WORK TASK:
Transcribe the stretch of entries below from the line with "12 per chunk." through the line with "the transposes. Closed.", exactly and with both ends included; leave out all other lines.

═════ DATASET EXCERPTS

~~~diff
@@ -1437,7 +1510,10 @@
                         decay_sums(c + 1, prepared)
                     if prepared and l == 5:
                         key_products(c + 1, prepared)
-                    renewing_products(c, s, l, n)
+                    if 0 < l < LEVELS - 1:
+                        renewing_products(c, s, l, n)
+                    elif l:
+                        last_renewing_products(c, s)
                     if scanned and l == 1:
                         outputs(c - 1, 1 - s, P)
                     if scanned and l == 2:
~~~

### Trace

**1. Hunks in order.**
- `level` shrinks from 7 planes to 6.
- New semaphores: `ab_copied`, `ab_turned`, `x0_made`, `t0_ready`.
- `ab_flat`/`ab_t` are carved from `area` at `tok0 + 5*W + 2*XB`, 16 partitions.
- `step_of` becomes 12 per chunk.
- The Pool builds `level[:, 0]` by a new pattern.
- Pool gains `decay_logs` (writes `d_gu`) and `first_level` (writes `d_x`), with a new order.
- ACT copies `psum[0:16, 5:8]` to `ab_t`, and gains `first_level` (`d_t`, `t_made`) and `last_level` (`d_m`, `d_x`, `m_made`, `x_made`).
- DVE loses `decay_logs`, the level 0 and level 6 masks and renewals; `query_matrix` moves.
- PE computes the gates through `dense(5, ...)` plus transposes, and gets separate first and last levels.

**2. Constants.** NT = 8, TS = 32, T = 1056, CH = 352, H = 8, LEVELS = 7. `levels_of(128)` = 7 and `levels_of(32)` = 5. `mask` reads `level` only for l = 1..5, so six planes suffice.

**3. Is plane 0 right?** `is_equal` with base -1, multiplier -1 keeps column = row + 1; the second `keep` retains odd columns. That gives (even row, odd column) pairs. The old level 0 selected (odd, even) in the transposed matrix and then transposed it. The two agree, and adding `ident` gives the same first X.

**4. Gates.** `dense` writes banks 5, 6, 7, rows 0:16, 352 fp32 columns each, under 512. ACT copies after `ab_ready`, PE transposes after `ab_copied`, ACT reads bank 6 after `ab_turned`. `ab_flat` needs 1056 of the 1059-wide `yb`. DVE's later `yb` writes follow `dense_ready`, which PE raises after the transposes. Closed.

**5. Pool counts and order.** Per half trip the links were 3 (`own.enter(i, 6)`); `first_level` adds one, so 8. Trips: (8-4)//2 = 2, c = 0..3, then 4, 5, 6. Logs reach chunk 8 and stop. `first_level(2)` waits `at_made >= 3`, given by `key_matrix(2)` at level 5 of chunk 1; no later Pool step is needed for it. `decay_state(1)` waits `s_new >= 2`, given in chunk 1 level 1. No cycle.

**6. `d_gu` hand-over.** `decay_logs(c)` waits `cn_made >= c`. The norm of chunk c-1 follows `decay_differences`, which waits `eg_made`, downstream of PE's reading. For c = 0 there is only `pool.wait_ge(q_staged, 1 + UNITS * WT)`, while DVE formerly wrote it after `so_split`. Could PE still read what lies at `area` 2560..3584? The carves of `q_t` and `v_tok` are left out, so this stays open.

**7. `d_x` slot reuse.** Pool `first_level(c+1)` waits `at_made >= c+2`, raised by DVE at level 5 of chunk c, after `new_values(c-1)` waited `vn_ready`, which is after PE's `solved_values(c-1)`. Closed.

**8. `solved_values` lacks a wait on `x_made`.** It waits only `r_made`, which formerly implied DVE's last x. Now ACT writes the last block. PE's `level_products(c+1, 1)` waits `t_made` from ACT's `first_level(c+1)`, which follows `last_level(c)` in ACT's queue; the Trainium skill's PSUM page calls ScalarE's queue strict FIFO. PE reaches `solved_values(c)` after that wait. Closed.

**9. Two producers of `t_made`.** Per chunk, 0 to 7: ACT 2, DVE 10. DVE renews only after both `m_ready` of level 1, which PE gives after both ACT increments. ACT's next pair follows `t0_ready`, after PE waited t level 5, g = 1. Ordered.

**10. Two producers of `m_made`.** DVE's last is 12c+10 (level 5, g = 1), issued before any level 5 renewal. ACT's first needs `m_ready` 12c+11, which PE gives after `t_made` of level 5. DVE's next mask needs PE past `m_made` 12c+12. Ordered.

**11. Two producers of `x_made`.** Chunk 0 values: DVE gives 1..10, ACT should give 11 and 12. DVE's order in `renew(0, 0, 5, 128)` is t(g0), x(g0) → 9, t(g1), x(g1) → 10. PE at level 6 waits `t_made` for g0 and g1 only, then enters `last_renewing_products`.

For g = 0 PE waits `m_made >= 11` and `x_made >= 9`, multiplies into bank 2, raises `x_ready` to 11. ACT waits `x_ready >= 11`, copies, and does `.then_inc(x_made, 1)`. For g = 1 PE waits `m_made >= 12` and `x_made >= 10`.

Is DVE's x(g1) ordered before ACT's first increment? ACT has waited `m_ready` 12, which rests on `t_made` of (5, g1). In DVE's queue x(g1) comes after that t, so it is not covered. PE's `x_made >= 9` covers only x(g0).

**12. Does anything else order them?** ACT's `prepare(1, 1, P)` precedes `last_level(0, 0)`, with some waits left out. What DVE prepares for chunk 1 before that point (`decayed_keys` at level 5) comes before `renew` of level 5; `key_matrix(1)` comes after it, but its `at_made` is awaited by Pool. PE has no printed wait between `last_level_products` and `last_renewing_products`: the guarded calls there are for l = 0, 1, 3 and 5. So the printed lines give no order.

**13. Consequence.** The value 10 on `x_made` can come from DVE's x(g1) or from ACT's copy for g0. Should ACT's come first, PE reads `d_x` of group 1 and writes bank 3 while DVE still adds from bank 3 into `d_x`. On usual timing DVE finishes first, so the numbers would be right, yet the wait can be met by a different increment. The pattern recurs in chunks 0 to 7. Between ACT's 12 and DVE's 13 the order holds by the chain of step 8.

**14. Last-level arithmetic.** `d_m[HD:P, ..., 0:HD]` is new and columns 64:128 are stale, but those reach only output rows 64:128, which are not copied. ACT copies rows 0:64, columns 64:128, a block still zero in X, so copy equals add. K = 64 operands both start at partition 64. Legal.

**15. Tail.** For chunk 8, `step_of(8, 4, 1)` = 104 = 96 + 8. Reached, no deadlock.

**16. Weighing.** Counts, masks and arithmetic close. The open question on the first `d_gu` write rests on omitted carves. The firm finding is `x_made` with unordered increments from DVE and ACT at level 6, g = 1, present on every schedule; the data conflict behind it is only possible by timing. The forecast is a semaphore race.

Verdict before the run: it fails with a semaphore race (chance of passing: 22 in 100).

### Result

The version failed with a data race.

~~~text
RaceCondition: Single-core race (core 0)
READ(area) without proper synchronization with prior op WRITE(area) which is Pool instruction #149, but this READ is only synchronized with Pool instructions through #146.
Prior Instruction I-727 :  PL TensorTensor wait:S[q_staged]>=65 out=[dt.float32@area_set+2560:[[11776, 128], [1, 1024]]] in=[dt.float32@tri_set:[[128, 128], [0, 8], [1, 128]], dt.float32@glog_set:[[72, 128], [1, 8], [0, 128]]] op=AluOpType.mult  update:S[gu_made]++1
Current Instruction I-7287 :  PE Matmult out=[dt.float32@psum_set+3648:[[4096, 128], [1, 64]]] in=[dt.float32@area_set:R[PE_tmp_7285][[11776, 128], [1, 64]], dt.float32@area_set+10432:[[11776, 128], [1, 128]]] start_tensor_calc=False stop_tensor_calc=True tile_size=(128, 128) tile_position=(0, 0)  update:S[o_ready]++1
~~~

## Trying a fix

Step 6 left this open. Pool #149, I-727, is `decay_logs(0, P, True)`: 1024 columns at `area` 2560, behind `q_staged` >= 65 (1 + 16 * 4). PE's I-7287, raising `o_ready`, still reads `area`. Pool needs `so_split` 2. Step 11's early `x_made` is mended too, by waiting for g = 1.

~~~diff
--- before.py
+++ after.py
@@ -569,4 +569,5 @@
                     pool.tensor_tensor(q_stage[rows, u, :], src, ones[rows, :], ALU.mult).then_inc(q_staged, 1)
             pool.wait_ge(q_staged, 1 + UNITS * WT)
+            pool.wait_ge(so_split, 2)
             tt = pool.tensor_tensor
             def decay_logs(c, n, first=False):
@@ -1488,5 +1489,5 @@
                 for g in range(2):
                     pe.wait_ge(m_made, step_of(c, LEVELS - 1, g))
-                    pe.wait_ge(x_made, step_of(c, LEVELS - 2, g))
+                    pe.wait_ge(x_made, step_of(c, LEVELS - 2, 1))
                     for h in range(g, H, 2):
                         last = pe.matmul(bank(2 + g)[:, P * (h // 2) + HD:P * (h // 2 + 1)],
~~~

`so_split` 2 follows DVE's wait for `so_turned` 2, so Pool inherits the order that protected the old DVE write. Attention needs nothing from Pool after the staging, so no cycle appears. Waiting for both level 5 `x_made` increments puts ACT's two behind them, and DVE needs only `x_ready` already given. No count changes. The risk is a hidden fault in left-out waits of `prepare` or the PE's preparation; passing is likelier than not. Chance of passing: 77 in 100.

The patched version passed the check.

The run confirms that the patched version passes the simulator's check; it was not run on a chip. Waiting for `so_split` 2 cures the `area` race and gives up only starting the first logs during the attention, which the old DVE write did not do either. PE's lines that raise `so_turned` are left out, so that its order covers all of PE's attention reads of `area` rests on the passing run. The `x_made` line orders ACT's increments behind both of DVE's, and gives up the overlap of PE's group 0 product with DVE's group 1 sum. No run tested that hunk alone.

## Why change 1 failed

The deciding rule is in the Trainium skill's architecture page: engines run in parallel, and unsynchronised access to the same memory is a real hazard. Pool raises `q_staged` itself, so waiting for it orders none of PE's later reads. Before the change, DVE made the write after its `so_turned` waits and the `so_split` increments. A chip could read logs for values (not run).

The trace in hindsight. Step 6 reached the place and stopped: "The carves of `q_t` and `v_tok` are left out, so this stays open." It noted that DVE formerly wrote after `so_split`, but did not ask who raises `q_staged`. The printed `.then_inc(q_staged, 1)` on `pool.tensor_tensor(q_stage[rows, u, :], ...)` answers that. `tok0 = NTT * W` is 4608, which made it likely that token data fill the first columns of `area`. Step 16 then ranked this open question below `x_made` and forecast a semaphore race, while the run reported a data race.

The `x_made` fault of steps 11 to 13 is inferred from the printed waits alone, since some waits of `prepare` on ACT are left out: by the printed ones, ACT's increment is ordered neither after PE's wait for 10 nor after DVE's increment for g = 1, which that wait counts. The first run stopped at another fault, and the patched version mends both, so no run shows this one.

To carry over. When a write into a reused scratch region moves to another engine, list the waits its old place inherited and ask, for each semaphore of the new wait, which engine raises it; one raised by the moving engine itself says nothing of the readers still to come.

══════════

RESPONSE BOX:
- `step_of` becomes 12 per chunk.
- The Pool builds `level[:, 0]` by a new pattern.
- Pool gains `decay_logs` (writes `d_gu`) and `first_level` (writes `d_x`), with a new order.
- ACT copies `psum[0:16, 5:8]` to `ab_t`, and gains `first_level` (`d_t`, `t_made`) and `last_level` (`d_m`, `d_x`, `m_made`, `x_made`).
- DVE loses `decay_logs`, the level 0 and level 6 masks and renewals; `query_matrix` moves.
- PE computes the gates through `dense(5, ...)` plus transposes, and gets separate first and last levels.

**2. Constants.** NT = 8, TS = 32, T = 1056, CH = 352, H = 8, LEVELS = 7. `levels_of(128)` = 7 and `levels_of(32)` = 5. `mask` reads `level` only for l = 1..5, so six planes suffice.

**3. Is plane 0 right?** `is_equal` with base -1, multiplier -1 keeps column = row + 1; the second `keep` retains odd columns. That gives (even row, odd column) pairs. The old level 0 selected (odd, even) in the transposed matrix and then transposed it. The two agree, and adding `ident` gives the same first X.

**4. Gates.** `dense` writes banks 5, 6, 7, rows 0:16, 352 fp32 columns each, under 512. ACT copies after `ab_ready`, PE transposes after `ab_copied`, ACT reads bank 6 after `ab_turned`. `ab_flat` needs 1056 of the 1059-wide `yb`. DVE's later `yb` writes follow `dense_ready`, which PE raises after the transposes. Closed.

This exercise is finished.